> What this task involves: Show all lines of the listing that hold the word "next".

> Data listing:

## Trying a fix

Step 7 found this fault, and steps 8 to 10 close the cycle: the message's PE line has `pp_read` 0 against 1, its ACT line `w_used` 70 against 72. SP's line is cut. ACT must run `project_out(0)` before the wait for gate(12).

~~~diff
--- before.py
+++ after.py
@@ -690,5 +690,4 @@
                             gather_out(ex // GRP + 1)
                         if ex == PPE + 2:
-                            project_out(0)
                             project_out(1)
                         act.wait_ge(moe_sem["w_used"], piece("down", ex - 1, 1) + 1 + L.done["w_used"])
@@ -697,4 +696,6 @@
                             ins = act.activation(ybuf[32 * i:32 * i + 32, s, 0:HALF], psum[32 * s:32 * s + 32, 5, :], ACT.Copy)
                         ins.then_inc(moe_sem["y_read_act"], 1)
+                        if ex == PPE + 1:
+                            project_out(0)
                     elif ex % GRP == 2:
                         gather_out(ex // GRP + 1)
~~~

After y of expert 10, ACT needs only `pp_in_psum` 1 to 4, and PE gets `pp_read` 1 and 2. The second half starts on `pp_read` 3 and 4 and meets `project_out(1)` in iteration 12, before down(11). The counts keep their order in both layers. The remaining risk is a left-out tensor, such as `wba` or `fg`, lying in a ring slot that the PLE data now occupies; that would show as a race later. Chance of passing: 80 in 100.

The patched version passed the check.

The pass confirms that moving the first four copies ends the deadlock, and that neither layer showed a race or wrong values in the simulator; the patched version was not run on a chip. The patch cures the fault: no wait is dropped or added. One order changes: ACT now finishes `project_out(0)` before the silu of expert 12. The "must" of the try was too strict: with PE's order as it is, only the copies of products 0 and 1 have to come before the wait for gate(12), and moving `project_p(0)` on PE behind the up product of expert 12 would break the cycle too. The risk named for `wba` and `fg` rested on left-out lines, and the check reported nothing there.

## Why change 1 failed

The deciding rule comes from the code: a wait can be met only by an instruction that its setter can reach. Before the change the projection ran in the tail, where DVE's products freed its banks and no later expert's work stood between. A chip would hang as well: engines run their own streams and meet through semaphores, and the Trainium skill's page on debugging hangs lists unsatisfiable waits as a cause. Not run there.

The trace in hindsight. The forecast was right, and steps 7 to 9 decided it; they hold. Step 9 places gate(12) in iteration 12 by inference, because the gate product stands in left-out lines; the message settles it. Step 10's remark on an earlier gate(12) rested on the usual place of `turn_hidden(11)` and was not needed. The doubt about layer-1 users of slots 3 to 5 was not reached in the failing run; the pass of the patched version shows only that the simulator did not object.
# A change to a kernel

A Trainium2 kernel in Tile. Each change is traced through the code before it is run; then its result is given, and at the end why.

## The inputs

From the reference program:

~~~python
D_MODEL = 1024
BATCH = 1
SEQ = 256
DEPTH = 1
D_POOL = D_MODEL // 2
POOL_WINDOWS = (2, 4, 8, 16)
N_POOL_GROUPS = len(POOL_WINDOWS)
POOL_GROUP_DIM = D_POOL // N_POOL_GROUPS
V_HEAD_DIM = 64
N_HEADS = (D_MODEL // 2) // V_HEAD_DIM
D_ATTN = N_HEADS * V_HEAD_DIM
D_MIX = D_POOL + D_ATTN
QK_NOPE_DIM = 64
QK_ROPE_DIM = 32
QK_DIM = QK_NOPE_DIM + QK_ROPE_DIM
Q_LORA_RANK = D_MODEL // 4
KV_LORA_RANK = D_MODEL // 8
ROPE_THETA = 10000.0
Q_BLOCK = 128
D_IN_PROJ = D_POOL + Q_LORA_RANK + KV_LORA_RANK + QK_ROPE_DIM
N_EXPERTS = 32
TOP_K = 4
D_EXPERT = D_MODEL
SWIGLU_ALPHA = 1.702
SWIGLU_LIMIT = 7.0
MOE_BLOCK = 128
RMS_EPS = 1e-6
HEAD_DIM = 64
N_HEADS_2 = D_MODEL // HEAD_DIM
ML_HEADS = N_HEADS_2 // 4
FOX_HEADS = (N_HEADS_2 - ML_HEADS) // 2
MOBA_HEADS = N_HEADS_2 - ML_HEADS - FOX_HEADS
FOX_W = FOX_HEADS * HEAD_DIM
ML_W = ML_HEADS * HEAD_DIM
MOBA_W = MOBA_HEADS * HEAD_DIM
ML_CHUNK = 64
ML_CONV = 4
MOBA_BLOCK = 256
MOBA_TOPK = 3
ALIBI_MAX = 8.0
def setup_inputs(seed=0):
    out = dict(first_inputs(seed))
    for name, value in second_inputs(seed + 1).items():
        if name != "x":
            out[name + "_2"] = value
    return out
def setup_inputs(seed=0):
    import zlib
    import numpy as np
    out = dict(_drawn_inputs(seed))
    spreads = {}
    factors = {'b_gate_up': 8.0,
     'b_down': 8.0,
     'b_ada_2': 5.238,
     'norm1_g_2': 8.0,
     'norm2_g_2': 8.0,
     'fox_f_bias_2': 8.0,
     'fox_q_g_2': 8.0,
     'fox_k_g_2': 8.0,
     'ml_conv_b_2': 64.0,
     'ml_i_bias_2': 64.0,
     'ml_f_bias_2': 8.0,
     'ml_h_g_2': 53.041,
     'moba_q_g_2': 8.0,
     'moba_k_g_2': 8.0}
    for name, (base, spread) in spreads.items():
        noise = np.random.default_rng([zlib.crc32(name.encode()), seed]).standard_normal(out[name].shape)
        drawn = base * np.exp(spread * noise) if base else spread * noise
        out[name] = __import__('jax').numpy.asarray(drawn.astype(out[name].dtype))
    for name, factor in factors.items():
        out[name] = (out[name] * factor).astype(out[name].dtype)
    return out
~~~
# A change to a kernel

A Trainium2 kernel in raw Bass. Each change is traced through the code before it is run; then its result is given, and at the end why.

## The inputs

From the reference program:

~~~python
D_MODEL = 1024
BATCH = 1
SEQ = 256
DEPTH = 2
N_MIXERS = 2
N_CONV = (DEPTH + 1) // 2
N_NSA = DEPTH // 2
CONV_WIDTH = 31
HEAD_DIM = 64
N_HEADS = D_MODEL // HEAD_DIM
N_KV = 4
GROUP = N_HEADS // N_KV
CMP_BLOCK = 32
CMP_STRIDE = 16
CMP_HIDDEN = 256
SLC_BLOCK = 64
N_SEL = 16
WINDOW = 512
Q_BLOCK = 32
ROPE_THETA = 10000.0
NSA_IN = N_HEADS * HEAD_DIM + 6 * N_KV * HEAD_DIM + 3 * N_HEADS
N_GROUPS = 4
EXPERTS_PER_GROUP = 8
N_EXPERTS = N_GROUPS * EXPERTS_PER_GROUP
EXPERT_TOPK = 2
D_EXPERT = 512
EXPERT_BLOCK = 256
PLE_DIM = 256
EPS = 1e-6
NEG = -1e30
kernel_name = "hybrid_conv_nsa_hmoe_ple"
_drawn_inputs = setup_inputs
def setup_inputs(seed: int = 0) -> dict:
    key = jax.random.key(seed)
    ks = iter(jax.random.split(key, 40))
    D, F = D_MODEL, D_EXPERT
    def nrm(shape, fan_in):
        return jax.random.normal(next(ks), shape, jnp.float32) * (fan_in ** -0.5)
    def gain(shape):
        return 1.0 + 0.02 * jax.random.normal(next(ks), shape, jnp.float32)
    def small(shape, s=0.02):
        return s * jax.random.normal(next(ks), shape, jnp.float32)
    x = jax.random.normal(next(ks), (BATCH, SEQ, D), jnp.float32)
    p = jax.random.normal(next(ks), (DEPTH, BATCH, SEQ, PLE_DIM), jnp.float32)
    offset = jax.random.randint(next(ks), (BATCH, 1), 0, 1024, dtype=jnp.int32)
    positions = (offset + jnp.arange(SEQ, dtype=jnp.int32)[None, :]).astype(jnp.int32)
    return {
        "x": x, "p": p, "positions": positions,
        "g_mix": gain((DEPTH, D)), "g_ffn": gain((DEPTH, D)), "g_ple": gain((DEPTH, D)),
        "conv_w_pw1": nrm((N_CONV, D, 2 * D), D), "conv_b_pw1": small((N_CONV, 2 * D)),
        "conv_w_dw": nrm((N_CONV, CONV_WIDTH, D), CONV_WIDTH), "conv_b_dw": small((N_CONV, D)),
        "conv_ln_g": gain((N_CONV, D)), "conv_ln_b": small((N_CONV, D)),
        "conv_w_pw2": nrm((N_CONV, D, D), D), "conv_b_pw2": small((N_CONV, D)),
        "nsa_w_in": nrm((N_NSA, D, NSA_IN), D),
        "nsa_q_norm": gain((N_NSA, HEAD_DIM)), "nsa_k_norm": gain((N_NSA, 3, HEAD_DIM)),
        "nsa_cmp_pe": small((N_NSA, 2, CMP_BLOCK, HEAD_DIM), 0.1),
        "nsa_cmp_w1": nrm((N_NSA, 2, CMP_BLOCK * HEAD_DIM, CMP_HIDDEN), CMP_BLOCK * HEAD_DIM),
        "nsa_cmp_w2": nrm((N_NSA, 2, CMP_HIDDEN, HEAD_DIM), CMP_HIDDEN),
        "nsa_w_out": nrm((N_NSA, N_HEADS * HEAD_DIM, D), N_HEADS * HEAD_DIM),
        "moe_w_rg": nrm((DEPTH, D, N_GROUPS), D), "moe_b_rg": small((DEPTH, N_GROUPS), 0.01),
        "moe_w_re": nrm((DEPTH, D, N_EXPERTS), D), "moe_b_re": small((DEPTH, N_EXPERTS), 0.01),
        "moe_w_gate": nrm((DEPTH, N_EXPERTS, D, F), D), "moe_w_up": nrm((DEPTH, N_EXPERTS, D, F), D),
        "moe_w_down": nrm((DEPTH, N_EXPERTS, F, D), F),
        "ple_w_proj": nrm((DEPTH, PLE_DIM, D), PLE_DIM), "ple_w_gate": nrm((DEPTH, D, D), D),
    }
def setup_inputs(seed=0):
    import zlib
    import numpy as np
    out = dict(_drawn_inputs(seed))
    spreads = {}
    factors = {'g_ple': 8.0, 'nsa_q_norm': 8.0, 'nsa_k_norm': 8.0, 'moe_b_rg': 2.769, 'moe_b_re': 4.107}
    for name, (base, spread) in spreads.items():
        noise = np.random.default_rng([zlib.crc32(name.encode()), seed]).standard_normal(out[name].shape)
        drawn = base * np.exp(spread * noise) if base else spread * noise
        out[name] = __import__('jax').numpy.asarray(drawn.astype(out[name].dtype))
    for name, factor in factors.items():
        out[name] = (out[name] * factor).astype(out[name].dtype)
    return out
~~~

> Problem solution:
        return jax.random.normal(next(ks), shape, jnp.float32) * (fan_in ** -0.5)
        return 1.0 + 0.02 * jax.random.normal(next(ks), shape, jnp.float32)
        return s * jax.random.normal(next(ks), shape, jnp.float32)
    x = jax.random.normal(next(ks), (BATCH, SEQ, D), jnp.float32)
    p = jax.random.normal(next(ks), (DEPTH, BATCH, SEQ, PLE_DIM), jnp.float32)
    offset = jax.random.randint(next(ks), (BATCH, 1), 0, 1024, dtype=jnp.int32)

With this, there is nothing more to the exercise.